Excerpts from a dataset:
────────────────────────────────────────

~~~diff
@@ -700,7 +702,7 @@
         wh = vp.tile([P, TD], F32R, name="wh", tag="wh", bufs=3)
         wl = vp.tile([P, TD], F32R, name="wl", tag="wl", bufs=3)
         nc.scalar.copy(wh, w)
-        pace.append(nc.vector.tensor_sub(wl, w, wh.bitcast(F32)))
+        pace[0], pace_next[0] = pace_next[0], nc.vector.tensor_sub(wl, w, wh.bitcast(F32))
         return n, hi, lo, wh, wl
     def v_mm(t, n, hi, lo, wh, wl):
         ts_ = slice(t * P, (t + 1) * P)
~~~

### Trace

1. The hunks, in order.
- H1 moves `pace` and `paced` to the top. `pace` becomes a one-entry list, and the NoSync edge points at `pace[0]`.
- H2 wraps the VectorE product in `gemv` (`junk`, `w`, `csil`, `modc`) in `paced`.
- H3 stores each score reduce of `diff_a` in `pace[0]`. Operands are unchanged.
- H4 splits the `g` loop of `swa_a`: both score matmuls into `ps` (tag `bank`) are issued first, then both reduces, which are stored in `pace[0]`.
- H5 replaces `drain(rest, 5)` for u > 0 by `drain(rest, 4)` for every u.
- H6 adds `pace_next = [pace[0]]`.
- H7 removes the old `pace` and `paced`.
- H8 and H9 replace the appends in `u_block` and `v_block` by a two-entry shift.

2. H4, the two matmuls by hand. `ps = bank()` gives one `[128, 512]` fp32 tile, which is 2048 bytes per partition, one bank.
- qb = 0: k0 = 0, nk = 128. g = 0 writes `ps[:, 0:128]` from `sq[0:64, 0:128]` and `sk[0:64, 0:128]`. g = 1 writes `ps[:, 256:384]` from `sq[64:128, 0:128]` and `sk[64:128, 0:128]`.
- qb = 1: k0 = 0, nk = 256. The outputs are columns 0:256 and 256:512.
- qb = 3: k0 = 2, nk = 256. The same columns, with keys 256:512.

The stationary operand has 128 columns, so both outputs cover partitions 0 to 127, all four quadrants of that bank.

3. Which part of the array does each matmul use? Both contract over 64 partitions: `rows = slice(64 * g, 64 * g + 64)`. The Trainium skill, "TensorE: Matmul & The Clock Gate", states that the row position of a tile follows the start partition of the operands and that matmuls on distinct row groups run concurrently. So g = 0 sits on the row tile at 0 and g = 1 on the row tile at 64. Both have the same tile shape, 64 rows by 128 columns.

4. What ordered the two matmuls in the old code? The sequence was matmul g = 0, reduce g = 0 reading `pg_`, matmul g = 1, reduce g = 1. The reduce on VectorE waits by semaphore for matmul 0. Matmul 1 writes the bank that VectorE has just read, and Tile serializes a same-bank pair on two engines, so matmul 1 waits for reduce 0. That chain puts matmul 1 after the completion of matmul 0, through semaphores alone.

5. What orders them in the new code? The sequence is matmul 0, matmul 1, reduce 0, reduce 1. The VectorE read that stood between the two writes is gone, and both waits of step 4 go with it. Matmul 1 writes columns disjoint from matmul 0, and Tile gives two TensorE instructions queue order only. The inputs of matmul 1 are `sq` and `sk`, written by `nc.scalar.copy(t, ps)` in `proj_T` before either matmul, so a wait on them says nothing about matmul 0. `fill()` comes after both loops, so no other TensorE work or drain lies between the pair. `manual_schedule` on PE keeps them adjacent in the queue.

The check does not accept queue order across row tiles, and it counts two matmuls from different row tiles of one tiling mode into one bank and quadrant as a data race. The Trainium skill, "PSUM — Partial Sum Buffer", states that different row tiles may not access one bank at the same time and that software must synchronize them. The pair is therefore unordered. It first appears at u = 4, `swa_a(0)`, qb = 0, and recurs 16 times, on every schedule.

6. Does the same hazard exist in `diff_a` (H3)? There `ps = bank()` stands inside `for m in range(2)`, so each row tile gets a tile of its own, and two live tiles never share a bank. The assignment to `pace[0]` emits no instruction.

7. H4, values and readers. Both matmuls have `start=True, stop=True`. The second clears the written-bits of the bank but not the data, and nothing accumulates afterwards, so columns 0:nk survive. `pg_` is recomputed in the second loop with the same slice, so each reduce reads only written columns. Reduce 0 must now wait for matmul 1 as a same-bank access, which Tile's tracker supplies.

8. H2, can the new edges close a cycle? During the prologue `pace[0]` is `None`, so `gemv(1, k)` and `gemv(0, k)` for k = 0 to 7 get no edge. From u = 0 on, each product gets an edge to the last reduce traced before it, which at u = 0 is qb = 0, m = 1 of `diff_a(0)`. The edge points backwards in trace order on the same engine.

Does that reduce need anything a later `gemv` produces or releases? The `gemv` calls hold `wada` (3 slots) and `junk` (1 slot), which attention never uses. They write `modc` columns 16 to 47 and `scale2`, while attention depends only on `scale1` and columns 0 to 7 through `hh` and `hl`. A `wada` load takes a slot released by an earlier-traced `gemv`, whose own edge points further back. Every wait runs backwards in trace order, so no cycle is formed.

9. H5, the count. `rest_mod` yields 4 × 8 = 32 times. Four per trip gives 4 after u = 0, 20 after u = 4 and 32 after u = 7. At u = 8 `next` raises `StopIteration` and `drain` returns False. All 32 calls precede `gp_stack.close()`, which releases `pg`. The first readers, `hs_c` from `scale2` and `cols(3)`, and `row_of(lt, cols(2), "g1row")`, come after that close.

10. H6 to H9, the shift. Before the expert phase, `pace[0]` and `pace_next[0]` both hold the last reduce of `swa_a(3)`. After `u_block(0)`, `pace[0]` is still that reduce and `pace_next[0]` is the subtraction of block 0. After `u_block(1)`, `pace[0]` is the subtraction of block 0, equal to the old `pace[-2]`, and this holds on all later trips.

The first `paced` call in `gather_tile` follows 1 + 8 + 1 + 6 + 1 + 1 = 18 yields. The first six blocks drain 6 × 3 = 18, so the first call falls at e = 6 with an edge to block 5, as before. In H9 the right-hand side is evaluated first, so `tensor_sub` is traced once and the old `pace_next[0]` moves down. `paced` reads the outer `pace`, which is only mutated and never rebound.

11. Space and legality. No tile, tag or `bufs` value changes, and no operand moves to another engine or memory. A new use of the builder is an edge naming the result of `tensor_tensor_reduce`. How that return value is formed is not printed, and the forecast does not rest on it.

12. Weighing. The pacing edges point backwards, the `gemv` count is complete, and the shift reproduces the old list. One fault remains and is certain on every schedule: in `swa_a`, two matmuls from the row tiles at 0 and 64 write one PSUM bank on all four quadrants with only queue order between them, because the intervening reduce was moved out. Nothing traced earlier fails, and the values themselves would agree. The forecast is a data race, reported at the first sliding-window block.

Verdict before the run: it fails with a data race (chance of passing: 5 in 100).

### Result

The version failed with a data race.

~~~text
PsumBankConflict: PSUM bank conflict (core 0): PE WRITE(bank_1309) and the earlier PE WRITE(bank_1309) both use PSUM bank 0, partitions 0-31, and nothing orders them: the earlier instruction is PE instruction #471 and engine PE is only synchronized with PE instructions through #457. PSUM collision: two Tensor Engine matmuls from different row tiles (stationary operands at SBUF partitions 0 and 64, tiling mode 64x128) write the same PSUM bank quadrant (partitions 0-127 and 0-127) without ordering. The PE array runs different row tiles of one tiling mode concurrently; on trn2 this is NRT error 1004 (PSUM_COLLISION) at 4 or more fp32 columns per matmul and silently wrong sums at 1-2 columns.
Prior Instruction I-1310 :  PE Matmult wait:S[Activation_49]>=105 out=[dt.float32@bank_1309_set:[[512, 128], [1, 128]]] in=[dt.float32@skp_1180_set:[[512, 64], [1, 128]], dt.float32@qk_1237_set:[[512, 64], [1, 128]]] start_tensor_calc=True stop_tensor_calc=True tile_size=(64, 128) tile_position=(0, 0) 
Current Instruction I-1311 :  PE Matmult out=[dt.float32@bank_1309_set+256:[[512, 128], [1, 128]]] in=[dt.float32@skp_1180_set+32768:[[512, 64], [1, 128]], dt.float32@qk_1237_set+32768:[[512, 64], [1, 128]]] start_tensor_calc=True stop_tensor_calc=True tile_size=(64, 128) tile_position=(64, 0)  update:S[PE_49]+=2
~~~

────────────────────────────────────────

### Problem details
Would you print exactly, and only, the lines of the data above from the line with "- H8 and H9" through the line with "The stationary operand", inclusive?

### Task output
- H8 and H9 replace the appends in `u_block` and `v_block` by a two-entry shift.

2. H4, the two matmuls by hand. `ps = bank()` gives one `[128, 512]` fp32 tile, which is 2048 bytes per partition, one bank.
- qb = 0: k0 = 0, nk = 128. g = 0 writes `ps[:, 0:128]` from `sq[0:64, 0:128]` and `sk[0:64, 0:128]`. g = 1 writes `ps[:, 256:384]` from `sq[64:128, 0:128]` and `sk[64:128, 0:128]`.
- qb = 1: k0 = 0, nk = 256. The outputs are columns 0:256 and 256:512.
- qb = 3: k0 = 2, nk = 256. The same columns, with keys 256:512.

The stationary operand has 128 columns, so both outputs cover partitions 0 to 127, all four quadrants of that bank.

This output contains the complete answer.